▶ _Instructions to follow_
Output exactly the first line of the listing and each line after it, through the line that contains "act.Fori(0, NPAIR - 2)"; add nothing else.

⁂

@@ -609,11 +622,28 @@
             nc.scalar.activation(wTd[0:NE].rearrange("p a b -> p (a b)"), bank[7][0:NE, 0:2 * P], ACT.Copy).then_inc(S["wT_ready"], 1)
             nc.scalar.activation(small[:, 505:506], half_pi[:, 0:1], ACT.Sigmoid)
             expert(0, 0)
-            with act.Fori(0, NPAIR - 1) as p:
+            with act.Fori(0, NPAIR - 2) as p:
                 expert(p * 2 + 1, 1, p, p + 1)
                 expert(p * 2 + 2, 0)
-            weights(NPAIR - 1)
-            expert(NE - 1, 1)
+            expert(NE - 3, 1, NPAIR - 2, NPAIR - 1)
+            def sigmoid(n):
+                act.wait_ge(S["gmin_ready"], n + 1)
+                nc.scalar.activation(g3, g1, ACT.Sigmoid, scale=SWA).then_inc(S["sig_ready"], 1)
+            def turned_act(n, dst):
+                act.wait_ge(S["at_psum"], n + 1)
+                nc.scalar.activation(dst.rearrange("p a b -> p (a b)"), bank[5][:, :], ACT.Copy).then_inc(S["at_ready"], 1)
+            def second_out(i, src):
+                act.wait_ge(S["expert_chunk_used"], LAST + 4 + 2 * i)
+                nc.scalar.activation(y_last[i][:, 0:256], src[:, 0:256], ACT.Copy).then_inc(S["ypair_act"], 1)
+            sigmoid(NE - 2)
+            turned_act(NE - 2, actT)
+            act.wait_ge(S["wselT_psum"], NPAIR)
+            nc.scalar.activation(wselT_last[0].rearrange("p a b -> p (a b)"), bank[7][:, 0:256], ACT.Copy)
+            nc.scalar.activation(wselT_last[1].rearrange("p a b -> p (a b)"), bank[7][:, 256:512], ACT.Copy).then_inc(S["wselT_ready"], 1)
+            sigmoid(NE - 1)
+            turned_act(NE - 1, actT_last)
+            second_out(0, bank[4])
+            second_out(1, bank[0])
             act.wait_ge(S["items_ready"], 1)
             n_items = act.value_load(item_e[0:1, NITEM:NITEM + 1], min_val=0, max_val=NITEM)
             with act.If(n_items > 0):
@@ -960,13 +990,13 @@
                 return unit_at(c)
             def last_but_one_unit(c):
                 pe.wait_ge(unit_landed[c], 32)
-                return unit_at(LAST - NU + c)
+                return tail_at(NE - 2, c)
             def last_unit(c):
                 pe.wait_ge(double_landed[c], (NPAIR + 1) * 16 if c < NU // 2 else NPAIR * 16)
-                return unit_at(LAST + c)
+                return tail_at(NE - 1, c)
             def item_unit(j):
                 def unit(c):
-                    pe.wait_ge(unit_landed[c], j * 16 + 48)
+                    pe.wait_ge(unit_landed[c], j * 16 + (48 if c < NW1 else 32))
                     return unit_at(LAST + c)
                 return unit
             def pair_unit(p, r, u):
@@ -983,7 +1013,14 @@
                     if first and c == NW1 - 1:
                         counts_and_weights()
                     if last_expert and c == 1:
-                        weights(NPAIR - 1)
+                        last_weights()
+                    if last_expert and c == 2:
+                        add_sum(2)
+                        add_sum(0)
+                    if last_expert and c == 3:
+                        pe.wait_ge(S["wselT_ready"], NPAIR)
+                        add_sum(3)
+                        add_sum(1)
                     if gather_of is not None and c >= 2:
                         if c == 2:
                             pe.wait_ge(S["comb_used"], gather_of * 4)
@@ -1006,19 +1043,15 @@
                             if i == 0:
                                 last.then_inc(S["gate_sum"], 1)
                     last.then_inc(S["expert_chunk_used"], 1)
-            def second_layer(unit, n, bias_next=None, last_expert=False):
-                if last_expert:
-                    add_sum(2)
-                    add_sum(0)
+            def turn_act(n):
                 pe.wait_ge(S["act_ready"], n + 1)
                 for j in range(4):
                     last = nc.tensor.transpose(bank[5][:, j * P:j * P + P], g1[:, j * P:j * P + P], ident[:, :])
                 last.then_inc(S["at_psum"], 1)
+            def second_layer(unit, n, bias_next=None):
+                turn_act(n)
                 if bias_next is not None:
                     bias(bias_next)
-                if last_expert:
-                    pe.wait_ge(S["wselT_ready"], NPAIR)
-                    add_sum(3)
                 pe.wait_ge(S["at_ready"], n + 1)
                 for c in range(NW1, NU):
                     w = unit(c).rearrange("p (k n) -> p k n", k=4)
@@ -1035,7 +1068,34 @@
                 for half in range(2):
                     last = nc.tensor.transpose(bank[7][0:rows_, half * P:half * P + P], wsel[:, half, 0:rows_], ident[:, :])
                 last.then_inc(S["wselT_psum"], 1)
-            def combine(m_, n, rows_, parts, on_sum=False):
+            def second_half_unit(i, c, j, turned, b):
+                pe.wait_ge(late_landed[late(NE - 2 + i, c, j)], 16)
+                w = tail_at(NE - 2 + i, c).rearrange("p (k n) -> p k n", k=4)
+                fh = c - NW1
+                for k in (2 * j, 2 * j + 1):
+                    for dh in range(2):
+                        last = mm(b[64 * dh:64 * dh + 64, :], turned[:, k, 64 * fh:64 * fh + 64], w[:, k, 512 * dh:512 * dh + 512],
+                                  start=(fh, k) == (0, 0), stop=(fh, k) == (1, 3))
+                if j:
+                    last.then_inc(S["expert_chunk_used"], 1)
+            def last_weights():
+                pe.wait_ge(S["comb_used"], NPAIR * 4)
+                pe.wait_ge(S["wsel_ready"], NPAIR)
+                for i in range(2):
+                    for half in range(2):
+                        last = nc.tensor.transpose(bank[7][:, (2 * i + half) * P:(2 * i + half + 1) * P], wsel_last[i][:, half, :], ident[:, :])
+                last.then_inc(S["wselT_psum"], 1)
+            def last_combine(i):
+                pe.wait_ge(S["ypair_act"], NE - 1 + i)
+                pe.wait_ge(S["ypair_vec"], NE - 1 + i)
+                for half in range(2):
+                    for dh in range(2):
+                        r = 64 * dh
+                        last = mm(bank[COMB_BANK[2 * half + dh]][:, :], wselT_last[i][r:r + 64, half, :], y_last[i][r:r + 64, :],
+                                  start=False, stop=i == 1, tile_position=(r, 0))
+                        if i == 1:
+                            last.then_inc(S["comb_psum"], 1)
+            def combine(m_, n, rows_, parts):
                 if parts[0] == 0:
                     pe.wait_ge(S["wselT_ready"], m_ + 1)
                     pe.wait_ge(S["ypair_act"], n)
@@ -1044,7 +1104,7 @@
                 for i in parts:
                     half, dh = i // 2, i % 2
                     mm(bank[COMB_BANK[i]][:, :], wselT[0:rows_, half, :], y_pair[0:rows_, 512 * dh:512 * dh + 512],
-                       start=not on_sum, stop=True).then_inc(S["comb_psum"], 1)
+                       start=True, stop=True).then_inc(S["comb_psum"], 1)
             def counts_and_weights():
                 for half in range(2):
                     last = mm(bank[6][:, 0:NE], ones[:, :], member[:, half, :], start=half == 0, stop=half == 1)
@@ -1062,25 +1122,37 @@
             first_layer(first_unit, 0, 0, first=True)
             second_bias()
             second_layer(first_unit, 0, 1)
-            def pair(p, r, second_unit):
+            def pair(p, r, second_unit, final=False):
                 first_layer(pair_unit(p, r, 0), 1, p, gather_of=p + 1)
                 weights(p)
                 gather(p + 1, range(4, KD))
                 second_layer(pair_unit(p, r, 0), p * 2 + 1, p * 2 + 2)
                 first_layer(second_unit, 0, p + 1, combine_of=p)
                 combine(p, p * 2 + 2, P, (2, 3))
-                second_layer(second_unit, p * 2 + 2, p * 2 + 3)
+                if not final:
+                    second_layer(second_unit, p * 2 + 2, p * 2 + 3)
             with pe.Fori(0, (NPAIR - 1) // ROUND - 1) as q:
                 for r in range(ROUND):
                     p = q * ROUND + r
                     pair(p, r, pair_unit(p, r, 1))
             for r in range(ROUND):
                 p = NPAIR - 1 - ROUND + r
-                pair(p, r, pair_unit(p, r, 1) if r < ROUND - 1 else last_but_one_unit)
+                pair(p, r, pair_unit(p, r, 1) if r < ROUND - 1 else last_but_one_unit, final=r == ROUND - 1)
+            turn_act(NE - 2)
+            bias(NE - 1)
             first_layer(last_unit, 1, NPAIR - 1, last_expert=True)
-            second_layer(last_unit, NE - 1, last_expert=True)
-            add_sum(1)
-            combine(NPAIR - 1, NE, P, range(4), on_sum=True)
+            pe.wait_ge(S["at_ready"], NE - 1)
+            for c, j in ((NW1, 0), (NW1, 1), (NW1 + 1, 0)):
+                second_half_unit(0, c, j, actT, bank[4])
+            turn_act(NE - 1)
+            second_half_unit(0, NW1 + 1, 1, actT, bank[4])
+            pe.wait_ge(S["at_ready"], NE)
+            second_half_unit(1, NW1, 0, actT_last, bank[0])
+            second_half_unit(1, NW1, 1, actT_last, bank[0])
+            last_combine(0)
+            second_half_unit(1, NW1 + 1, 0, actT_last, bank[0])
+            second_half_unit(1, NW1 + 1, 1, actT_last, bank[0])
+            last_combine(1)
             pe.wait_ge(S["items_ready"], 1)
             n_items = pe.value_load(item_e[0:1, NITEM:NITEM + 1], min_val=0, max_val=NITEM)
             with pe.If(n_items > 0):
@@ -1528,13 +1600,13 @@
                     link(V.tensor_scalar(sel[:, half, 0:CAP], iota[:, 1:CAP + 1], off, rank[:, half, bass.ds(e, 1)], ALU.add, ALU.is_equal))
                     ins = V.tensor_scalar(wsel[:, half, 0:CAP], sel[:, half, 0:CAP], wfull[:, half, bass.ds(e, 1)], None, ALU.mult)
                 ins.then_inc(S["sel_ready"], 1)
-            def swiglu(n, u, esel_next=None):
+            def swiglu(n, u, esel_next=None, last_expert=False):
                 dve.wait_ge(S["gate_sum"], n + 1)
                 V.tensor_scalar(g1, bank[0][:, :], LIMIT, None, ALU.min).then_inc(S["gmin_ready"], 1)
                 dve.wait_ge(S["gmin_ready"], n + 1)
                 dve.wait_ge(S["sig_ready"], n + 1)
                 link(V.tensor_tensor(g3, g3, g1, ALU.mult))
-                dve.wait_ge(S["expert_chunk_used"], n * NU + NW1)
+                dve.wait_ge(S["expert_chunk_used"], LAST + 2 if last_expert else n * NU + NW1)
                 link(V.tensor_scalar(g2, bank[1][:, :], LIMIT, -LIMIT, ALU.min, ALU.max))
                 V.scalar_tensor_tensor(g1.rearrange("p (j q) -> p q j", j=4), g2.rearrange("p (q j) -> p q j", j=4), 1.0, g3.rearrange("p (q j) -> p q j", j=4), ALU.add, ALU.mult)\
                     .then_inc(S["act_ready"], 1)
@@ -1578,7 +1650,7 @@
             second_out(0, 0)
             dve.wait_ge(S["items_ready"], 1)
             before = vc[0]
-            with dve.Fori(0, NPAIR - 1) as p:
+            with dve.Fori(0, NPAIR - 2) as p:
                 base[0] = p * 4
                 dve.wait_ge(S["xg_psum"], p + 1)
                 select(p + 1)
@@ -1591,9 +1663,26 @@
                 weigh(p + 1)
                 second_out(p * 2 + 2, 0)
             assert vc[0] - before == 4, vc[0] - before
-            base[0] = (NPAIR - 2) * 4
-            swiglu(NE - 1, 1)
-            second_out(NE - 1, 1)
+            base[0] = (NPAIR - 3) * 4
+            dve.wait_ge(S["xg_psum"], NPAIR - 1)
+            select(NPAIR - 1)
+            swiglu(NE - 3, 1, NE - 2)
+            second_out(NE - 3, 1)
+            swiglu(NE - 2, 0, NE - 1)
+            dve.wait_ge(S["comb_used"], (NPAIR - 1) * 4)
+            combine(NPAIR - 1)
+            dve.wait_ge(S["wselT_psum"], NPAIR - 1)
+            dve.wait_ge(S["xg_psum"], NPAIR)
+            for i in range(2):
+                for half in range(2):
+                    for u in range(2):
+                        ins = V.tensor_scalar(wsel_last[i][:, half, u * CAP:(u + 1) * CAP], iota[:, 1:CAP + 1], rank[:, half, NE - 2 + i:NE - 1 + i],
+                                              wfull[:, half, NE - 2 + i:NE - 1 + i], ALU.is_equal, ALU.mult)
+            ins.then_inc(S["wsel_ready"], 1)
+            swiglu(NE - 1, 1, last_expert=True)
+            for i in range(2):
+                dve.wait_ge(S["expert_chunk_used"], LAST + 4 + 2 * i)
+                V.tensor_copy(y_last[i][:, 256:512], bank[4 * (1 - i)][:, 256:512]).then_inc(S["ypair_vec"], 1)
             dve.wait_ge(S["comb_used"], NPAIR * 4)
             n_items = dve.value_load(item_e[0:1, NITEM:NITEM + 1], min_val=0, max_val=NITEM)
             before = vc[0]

⁂

▶ _Exercise output_
@@ -609,11 +622,28 @@
             nc.scalar.activation(wTd[0:NE].rearrange("p a b -> p (a b)"), bank[7][0:NE, 0:2 * P], ACT.Copy).then_inc(S["wT_ready"], 1)
             nc.scalar.activation(small[:, 505:506], half_pi[:, 0:1], ACT.Sigmoid)
             expert(0, 0)
-            with act.Fori(0, NPAIR - 1) as p:
+            with act.Fori(0, NPAIR - 2) as p:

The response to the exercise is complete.